DATA SECTION START

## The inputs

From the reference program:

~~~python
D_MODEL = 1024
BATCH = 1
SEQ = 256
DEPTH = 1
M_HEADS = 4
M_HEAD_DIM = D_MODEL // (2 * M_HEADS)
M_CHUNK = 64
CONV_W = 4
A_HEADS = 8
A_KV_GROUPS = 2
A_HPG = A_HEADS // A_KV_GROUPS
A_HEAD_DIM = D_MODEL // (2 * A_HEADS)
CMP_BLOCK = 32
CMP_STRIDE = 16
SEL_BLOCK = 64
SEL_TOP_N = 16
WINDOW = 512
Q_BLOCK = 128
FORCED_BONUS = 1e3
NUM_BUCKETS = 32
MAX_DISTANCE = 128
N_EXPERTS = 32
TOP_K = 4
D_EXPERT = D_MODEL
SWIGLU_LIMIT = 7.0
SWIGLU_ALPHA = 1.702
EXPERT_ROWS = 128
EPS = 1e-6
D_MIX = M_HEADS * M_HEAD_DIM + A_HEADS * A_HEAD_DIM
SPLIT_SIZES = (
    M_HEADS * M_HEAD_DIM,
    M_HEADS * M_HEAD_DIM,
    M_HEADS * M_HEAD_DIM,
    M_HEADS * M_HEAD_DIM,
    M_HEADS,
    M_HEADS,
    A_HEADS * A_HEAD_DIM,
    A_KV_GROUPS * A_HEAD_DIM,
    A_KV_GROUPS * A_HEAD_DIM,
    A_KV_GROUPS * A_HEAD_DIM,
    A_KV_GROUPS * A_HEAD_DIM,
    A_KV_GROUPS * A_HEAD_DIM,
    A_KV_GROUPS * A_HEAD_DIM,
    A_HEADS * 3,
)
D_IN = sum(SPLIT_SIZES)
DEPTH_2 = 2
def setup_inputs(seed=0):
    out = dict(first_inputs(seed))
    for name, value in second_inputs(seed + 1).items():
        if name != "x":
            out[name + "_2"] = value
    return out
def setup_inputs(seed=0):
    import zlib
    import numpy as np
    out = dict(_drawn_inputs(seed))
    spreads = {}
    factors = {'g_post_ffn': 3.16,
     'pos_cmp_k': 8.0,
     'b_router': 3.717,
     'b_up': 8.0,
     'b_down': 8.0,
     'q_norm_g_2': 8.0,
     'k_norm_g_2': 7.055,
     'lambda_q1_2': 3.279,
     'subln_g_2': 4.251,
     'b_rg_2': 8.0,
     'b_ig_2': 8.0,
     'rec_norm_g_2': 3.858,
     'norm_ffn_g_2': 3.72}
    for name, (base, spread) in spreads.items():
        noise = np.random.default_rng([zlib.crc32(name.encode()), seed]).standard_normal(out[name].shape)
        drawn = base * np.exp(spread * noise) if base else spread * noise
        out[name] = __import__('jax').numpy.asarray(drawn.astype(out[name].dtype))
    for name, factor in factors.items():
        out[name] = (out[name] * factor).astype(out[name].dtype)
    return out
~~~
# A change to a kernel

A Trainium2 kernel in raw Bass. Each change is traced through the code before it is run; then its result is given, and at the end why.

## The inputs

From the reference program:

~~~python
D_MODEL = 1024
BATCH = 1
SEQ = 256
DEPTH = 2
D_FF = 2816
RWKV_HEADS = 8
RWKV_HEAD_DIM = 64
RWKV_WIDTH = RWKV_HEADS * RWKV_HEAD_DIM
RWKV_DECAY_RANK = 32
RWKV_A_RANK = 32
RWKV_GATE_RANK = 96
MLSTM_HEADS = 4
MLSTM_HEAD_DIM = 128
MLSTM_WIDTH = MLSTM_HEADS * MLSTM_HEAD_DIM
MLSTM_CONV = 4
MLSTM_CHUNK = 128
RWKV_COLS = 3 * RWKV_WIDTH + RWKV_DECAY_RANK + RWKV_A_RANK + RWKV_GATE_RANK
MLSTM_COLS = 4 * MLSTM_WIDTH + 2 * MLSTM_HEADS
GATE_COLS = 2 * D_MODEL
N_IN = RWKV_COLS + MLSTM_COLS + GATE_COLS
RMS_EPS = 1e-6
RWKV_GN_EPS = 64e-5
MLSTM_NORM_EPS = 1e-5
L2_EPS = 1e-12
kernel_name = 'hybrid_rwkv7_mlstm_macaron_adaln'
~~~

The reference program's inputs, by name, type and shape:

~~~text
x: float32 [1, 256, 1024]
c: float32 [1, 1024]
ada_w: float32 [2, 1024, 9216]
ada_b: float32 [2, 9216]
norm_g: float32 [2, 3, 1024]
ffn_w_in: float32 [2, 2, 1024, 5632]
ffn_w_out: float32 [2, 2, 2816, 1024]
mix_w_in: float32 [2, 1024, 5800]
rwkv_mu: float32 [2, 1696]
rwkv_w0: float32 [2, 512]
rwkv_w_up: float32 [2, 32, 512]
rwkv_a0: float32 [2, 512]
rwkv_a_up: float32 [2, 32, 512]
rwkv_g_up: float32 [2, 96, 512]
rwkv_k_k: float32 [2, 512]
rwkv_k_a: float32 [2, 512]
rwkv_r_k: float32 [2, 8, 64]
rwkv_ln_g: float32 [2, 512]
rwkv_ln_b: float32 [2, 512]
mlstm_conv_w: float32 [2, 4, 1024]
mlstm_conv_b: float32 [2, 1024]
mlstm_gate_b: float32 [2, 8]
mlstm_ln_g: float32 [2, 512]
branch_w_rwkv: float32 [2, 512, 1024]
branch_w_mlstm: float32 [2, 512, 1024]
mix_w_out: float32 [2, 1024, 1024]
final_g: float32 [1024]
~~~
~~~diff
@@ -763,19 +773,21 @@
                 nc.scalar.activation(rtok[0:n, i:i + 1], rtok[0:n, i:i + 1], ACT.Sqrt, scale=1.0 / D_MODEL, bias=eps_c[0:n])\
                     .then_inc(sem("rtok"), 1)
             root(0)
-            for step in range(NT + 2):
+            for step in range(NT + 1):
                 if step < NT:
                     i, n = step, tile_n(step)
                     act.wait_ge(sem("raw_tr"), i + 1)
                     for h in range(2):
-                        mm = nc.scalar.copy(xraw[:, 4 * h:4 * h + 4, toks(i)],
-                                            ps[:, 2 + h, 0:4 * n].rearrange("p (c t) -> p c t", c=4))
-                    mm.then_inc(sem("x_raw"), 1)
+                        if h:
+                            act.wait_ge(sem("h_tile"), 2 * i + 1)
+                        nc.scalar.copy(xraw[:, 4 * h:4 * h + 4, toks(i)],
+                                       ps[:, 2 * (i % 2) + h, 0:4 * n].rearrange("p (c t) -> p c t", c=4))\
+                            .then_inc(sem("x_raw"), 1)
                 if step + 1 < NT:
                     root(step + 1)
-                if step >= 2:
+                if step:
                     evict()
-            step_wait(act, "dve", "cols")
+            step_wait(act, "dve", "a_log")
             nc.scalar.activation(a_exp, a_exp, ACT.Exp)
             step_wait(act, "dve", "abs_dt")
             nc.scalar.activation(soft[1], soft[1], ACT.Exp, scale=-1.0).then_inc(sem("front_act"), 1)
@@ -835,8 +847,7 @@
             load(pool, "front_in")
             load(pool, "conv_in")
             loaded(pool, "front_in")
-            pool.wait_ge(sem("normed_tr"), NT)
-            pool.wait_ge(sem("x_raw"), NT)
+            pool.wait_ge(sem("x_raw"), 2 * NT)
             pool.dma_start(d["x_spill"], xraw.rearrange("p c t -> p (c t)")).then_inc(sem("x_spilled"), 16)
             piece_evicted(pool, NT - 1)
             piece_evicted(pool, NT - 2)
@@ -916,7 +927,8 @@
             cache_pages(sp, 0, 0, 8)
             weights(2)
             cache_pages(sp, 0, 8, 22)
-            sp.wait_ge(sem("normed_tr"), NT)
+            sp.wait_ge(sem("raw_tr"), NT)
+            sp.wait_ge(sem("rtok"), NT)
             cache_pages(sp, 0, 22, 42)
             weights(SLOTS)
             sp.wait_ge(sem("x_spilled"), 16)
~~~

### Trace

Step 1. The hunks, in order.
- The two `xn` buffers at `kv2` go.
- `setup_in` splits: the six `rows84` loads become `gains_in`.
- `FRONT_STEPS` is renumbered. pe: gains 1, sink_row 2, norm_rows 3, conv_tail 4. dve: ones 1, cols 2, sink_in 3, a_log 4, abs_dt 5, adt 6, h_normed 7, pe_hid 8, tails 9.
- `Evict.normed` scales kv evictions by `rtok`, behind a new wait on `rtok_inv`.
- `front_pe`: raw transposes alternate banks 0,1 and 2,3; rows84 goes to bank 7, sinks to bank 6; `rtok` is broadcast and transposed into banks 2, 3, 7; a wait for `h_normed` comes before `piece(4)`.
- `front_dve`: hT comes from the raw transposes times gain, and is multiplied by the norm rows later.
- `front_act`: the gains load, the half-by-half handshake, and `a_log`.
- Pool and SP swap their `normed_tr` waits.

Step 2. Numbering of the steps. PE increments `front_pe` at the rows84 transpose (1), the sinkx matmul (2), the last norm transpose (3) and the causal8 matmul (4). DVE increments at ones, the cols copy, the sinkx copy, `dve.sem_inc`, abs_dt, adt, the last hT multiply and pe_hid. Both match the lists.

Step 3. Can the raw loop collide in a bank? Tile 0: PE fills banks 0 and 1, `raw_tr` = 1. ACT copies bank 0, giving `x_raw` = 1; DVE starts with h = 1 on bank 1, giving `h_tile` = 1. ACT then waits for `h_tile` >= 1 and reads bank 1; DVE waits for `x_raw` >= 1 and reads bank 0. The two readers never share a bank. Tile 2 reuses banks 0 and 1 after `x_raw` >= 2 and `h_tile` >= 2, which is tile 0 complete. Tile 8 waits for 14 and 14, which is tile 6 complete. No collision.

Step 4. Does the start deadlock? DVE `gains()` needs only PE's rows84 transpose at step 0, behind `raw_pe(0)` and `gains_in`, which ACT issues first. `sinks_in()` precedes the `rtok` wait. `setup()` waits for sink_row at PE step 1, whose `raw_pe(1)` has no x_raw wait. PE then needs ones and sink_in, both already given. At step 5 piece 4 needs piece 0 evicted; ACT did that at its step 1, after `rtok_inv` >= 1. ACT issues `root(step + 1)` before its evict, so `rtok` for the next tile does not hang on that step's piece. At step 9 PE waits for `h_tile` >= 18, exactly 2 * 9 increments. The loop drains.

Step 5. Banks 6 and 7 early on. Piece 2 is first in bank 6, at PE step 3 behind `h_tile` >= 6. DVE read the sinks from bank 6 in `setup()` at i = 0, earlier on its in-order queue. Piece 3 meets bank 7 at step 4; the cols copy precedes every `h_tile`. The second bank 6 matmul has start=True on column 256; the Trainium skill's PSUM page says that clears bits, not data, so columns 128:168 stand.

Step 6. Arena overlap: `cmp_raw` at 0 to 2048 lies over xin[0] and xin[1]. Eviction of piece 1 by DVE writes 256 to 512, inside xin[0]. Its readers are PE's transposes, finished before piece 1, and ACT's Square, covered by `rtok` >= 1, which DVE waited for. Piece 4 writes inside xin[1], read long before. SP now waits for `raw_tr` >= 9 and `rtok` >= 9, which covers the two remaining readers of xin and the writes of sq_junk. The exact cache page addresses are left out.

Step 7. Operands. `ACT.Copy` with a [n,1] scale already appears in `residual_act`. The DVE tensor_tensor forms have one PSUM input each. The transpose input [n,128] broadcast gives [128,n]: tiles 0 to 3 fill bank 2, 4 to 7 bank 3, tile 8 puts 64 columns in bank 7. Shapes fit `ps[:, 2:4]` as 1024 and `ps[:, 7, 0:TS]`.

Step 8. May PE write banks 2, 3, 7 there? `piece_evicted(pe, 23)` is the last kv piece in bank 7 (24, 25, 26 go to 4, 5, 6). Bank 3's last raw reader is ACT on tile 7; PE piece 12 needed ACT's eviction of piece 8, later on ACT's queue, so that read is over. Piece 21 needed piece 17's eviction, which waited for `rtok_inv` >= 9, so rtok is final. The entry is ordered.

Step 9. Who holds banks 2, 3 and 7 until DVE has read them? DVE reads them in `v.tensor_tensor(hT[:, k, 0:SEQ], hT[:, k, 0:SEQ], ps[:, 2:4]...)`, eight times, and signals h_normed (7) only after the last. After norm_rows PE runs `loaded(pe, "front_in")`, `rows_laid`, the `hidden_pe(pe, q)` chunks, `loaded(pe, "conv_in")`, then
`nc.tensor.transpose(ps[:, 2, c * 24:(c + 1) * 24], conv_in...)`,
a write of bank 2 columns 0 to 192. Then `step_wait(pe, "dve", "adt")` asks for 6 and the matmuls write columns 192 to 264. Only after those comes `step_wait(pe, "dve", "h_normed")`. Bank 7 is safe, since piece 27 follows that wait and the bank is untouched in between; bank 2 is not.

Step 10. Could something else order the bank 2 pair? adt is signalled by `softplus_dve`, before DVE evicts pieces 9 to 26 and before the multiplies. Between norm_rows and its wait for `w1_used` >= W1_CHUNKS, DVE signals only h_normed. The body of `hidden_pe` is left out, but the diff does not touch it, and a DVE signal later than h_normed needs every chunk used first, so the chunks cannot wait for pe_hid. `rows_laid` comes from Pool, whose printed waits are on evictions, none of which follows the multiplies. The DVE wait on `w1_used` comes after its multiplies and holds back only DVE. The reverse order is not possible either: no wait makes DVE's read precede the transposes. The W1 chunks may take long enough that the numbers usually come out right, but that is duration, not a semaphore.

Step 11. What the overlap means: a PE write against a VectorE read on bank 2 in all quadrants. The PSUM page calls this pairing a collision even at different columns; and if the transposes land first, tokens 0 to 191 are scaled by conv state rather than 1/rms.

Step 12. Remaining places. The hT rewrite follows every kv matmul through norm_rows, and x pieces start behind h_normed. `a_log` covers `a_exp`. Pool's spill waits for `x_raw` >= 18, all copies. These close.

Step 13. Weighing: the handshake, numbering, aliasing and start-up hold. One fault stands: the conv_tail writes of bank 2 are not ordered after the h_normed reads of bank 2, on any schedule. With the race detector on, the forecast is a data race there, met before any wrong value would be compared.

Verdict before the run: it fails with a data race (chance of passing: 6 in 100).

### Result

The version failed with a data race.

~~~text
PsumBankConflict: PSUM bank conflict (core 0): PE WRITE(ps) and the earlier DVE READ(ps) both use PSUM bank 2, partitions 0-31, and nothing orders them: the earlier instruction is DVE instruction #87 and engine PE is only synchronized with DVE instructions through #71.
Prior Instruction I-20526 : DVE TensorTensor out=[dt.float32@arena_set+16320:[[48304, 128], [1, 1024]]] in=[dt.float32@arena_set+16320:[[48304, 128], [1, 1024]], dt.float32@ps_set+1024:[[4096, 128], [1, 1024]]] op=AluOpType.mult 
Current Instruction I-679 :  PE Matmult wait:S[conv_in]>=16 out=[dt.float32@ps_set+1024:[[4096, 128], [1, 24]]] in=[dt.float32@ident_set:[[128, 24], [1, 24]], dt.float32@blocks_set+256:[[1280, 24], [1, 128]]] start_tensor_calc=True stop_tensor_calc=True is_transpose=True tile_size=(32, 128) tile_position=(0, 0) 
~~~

DATA SECTION END

§ EXERCISE
Return every line from the material that contains the word "last".

§ YOUR SOLUTION
Step 2. Numbering of the steps. PE increments `front_pe` at the rows84 transpose (1), the sinkx matmul (2), the last norm transpose (3) and the causal8 matmul (4). DVE increments at ones, the cols copy, the sinkx copy, `dve.sem_inc`, abs_dt, adt, the last hT multiply and pe_hid. Both match the lists.
Step 8. May PE write banks 2, 3, 7 there? `piece_evicted(pe, 23)` is the last kv piece in bank 7 (24, 25, 26 go to 4, 5, 6). Bank 3's last raw reader is ACT on tile 7; PE piece 12 needed ACT's eviction of piece 8, later on ACT's queue, so that read is over. Piece 21 needed piece 17's eviction, which waited for `rtok_inv` >= 9, so rtok is final. The entry is ordered.
Step 9. Who holds banks 2, 3 and 7 until DVE has read them? DVE reads them in `v.tensor_tensor(hT[:, k, 0:SEQ], hT[:, k, 0:SEQ], ps[:, 2:4]...)`, eight times, and signals h_normed (7) only after the last. After norm_rows PE runs `loaded(pe, "front_in")`, `rows_laid`, the `hidden_pe(pe, q)` chunks, `loaded(pe, "conv_in")`, then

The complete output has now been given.